## What this task involves
Report the count of lines in the records that contain "transfers", without any added text.

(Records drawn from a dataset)
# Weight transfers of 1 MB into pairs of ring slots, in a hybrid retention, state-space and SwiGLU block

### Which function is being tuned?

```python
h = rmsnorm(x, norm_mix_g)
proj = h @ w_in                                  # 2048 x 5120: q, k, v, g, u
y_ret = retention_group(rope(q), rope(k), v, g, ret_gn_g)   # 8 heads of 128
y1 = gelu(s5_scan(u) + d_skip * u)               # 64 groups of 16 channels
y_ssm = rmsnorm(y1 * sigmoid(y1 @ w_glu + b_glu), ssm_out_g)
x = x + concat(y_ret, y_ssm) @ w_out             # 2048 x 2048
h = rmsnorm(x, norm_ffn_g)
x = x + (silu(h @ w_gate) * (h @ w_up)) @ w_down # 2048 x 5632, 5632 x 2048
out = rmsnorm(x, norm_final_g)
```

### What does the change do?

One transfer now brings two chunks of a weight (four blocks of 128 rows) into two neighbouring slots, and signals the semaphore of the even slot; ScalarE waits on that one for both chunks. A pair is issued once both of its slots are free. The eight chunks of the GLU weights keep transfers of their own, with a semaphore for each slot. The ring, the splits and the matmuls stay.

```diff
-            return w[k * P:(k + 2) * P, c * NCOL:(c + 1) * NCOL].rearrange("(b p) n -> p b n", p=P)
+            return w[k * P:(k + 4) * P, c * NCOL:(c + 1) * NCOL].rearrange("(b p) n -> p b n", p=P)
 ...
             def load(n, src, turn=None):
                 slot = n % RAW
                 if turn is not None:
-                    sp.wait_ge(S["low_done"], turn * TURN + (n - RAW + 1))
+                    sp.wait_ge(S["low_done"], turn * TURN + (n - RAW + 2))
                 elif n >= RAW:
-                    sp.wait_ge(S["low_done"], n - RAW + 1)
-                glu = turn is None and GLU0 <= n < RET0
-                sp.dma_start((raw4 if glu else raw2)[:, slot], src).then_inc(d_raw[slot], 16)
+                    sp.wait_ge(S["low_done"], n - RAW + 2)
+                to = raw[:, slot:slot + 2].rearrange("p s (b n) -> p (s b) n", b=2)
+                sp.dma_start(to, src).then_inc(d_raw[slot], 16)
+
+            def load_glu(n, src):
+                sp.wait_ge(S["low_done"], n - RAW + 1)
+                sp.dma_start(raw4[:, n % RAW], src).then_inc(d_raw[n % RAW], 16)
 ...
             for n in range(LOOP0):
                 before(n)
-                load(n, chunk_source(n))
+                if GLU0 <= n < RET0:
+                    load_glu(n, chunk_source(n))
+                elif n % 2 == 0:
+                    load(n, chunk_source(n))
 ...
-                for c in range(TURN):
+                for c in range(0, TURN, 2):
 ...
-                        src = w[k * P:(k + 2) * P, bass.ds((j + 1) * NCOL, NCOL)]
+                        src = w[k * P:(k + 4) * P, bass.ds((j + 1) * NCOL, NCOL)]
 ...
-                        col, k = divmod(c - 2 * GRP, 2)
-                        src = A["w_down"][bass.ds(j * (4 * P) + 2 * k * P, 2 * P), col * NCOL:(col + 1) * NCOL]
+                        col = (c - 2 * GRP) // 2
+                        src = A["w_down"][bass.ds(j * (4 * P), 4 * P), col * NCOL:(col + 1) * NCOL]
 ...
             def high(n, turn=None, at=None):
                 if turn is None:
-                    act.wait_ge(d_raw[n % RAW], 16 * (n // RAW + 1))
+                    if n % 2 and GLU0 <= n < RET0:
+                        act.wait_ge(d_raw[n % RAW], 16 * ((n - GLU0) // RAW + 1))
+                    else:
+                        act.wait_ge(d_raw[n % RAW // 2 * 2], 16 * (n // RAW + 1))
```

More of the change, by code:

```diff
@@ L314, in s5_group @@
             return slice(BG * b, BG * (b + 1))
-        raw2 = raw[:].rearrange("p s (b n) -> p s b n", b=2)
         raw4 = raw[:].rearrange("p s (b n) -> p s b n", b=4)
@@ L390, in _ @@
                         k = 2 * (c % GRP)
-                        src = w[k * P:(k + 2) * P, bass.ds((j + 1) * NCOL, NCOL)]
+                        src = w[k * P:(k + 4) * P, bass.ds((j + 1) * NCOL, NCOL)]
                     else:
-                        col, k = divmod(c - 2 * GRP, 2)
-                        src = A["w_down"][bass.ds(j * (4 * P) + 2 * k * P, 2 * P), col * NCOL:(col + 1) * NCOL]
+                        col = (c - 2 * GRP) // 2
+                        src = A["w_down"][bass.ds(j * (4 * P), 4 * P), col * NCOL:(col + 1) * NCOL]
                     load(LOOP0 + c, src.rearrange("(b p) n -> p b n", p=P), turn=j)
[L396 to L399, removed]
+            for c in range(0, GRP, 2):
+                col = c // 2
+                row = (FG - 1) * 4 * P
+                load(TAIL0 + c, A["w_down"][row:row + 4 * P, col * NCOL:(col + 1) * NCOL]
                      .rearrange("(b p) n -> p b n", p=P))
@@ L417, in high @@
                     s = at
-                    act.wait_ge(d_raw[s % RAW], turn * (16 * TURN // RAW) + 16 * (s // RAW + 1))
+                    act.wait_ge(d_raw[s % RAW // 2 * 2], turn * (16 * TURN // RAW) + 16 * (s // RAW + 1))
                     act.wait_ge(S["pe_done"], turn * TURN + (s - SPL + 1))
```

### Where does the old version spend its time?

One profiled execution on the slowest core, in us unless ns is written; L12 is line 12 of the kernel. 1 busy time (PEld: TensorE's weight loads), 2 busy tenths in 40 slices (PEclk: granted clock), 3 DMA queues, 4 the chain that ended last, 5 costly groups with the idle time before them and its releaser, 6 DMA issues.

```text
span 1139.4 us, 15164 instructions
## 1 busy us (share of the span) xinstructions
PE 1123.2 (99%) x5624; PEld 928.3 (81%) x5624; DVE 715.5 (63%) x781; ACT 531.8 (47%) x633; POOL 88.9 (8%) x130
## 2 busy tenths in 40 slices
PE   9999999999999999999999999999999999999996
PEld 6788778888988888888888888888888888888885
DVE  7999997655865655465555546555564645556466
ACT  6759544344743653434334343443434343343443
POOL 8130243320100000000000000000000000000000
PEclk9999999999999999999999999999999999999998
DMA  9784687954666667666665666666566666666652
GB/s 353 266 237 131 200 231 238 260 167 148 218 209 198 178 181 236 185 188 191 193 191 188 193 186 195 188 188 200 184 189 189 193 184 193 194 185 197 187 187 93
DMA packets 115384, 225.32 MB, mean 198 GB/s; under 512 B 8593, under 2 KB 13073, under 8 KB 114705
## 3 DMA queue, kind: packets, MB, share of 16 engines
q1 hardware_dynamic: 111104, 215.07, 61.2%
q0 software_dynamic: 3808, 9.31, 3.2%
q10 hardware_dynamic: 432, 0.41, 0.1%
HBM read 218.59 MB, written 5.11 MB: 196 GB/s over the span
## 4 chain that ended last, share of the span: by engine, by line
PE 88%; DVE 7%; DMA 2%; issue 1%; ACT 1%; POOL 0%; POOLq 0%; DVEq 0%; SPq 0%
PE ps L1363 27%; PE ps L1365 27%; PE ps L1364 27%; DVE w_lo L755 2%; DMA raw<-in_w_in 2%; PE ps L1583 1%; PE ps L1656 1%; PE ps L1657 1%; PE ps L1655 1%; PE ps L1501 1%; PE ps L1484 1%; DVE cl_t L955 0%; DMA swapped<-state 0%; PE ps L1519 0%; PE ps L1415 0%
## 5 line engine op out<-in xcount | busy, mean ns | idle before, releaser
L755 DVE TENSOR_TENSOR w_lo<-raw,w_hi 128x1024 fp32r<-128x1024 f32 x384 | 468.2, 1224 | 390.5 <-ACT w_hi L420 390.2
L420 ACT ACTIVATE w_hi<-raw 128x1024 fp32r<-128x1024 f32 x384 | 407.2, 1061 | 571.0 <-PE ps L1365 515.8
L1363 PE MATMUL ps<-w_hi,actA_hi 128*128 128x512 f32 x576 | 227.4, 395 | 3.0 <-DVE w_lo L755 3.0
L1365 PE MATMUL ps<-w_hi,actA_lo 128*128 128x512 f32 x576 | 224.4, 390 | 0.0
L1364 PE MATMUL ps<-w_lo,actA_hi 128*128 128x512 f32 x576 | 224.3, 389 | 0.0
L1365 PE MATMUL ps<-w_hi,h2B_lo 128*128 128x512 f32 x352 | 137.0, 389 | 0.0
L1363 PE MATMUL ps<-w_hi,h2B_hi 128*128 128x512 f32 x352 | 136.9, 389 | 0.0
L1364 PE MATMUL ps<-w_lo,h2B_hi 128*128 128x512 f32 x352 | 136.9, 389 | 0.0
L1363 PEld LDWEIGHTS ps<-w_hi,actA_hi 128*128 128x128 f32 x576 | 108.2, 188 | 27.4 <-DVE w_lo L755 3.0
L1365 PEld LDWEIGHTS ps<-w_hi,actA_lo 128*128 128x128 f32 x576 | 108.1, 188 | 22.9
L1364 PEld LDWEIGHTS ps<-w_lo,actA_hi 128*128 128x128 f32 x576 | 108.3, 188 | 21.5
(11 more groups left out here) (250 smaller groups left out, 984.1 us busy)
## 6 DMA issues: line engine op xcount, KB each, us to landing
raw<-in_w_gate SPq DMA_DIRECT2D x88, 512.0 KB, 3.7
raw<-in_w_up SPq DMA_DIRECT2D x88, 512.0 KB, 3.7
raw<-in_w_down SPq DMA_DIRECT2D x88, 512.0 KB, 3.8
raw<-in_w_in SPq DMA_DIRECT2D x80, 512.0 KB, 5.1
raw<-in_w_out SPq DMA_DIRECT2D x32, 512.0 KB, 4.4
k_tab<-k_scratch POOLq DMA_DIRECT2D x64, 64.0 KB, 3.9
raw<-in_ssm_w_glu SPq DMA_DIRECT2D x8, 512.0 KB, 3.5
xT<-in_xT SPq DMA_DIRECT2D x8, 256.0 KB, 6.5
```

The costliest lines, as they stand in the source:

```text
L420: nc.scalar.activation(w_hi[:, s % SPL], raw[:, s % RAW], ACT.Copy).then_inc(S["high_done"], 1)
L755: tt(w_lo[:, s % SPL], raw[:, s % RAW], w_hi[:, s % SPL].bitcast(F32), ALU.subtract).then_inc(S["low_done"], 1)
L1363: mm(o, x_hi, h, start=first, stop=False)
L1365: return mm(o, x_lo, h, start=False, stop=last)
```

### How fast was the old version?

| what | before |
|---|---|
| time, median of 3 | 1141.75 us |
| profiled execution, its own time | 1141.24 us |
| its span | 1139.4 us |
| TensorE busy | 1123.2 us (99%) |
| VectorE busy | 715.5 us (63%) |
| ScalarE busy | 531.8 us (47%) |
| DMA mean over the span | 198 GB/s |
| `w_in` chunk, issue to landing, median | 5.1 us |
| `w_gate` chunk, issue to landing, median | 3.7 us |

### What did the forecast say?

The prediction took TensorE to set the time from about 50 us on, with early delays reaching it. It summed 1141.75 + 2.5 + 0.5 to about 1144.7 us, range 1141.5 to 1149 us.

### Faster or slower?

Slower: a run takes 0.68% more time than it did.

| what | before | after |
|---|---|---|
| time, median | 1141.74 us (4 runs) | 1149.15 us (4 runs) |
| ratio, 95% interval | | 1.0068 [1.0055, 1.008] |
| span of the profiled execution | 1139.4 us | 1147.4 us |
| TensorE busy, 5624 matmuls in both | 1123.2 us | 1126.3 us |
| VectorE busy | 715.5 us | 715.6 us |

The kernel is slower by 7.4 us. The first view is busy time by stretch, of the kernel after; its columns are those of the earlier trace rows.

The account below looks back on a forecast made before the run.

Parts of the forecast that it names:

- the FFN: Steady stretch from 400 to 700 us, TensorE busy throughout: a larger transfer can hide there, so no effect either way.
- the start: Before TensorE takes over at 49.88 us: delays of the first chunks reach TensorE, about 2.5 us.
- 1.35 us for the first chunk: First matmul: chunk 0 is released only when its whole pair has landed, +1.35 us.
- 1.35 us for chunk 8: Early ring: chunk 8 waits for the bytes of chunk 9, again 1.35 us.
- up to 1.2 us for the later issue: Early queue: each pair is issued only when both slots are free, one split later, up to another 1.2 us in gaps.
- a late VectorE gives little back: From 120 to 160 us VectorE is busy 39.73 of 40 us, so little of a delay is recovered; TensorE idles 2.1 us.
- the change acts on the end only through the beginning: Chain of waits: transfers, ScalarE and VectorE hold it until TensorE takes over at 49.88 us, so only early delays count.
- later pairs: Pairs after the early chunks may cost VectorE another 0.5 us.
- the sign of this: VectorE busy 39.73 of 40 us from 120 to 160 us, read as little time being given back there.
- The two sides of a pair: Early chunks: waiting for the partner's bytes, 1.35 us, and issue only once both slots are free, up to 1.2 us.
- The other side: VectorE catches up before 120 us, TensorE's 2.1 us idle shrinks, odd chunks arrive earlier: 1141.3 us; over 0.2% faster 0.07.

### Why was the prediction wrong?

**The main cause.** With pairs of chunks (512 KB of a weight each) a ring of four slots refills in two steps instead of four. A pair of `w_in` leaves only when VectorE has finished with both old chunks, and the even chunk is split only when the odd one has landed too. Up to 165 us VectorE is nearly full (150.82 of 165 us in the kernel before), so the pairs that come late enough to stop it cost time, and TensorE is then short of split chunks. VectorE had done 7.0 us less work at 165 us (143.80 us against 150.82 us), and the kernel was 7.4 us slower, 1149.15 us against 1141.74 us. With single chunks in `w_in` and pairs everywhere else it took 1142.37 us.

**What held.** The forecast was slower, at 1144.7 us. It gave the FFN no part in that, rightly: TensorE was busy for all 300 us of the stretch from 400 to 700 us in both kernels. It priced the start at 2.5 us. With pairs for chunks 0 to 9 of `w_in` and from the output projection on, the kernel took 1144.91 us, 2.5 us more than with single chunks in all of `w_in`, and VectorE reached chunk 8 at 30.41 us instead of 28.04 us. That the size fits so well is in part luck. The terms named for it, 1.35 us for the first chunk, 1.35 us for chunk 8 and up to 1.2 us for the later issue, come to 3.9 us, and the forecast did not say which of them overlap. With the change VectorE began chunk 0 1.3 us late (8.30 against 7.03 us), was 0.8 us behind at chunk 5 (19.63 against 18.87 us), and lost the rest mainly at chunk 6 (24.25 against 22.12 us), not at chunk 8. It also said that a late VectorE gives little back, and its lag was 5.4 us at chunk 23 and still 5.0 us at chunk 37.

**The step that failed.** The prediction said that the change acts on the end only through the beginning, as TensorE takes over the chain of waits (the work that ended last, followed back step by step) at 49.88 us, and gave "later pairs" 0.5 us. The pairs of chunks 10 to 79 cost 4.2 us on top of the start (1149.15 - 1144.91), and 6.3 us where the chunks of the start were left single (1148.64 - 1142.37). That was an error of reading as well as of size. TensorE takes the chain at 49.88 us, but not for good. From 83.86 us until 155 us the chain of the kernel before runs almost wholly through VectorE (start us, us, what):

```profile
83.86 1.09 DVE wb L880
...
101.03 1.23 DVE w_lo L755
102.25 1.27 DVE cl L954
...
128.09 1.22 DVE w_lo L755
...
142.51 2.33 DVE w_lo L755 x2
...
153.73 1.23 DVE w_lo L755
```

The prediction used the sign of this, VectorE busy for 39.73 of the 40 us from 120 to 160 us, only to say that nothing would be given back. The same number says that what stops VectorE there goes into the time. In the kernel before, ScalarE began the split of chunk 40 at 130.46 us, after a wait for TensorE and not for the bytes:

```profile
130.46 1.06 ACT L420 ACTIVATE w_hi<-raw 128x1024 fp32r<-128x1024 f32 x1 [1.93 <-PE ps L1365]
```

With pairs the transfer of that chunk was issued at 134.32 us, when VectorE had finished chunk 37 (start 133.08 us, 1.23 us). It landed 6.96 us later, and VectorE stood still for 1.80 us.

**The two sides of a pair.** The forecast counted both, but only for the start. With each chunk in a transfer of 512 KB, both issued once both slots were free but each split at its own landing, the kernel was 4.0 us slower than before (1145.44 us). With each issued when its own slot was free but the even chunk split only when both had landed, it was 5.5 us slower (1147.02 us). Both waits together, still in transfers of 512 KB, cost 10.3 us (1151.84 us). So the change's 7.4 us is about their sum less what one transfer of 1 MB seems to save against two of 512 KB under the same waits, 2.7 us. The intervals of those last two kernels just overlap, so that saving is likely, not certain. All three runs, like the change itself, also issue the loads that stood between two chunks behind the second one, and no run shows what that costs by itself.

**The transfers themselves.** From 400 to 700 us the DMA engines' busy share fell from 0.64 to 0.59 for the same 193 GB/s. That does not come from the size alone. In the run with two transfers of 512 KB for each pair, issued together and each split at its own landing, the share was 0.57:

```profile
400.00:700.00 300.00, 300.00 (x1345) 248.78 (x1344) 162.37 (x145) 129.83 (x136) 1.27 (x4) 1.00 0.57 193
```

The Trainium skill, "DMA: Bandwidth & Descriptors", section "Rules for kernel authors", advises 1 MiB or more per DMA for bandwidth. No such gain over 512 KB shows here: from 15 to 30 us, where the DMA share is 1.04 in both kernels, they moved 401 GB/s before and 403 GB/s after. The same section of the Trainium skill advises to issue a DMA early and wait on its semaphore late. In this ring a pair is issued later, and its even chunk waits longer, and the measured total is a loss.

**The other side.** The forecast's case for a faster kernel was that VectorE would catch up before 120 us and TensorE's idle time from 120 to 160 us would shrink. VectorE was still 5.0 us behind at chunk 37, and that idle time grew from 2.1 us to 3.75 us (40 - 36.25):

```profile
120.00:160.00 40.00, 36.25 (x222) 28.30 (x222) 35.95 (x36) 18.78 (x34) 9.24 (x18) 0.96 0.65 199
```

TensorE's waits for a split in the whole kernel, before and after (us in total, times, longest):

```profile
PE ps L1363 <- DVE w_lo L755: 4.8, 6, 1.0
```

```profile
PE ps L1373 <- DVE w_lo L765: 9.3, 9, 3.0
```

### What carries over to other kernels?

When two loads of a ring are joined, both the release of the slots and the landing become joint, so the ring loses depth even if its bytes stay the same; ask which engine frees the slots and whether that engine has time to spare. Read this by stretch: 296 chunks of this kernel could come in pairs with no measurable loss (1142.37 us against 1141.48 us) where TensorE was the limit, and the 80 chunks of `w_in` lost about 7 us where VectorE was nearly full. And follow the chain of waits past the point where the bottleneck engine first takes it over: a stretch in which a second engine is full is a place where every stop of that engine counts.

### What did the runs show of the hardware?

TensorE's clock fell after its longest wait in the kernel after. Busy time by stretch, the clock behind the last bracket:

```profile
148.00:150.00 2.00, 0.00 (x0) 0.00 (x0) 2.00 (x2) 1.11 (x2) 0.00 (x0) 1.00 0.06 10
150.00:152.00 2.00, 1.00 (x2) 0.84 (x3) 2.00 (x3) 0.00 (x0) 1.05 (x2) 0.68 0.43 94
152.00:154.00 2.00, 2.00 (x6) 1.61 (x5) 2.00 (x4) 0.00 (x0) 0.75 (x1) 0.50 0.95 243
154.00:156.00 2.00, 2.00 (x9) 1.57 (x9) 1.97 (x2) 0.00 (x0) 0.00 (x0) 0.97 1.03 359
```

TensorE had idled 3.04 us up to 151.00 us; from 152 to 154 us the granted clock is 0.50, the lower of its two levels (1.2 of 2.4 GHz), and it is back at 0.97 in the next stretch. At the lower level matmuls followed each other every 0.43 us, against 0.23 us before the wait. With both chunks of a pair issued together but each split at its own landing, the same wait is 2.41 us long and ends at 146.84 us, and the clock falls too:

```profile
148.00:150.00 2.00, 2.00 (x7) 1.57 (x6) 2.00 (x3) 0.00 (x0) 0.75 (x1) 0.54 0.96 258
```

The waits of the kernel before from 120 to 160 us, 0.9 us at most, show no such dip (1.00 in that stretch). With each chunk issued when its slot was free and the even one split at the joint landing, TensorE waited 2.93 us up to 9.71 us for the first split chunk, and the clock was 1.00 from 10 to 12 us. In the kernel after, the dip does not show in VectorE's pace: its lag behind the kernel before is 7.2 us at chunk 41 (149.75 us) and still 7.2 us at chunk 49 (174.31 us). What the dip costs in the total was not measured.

## Answer below
5